Collected data entries:

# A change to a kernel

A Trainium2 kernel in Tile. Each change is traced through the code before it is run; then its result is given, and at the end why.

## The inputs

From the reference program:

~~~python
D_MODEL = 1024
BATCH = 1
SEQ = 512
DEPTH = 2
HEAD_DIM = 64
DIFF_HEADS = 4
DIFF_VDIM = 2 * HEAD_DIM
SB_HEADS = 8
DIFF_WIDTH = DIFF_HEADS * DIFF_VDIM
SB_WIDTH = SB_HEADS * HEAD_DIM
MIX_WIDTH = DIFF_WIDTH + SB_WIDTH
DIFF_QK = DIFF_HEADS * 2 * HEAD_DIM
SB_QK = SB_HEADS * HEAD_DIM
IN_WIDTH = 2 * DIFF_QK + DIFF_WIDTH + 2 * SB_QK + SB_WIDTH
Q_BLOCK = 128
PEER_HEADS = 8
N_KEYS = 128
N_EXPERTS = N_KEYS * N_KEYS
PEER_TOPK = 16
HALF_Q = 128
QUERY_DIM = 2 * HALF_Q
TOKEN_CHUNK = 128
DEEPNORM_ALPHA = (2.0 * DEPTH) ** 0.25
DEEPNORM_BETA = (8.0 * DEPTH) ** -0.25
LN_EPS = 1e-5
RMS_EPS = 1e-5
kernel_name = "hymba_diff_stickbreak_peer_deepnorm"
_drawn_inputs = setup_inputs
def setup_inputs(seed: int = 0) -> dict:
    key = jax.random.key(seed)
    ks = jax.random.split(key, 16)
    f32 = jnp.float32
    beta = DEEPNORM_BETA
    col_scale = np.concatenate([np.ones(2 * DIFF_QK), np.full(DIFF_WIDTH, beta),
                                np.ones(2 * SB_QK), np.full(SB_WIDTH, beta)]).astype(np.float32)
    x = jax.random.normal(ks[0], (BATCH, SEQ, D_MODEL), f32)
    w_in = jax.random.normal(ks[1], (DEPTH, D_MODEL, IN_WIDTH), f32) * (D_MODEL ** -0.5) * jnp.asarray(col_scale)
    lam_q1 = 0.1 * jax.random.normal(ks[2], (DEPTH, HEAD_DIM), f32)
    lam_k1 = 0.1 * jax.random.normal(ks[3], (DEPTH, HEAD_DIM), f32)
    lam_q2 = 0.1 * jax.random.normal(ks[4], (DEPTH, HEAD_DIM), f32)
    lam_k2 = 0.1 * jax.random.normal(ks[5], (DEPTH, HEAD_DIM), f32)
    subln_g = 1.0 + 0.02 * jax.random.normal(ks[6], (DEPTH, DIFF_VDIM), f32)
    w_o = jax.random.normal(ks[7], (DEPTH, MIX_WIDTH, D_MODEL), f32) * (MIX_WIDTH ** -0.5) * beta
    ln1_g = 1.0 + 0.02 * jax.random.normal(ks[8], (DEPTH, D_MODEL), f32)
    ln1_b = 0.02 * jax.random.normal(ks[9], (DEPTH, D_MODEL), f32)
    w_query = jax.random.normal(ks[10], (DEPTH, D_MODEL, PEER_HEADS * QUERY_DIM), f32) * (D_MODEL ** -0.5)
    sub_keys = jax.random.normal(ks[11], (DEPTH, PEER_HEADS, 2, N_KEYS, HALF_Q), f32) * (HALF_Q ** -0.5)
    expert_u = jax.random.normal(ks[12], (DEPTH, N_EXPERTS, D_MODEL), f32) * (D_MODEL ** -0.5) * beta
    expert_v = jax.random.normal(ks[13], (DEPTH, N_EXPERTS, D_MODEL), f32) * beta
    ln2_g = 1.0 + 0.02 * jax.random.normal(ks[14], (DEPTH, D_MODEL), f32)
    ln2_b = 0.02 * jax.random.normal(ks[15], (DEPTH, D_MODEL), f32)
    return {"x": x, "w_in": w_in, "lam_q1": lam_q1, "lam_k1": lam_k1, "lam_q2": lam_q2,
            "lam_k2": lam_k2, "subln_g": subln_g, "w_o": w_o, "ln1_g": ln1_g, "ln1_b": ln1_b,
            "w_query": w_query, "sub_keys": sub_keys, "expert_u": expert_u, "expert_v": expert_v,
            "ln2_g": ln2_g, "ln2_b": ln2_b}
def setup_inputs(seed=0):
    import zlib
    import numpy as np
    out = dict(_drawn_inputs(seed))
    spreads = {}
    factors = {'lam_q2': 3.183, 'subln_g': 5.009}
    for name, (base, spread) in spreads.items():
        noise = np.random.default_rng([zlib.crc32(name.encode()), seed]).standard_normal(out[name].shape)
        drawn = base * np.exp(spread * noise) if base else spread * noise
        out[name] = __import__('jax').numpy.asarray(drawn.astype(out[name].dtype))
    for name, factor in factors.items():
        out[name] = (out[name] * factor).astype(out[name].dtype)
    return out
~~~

**Exercise:**
Reproduce each line of the records in which "base" appears.

**Task output:**
    for name, (base, spread) in spreads.items():
        drawn = base * np.exp(spread * noise) if base else spread * noise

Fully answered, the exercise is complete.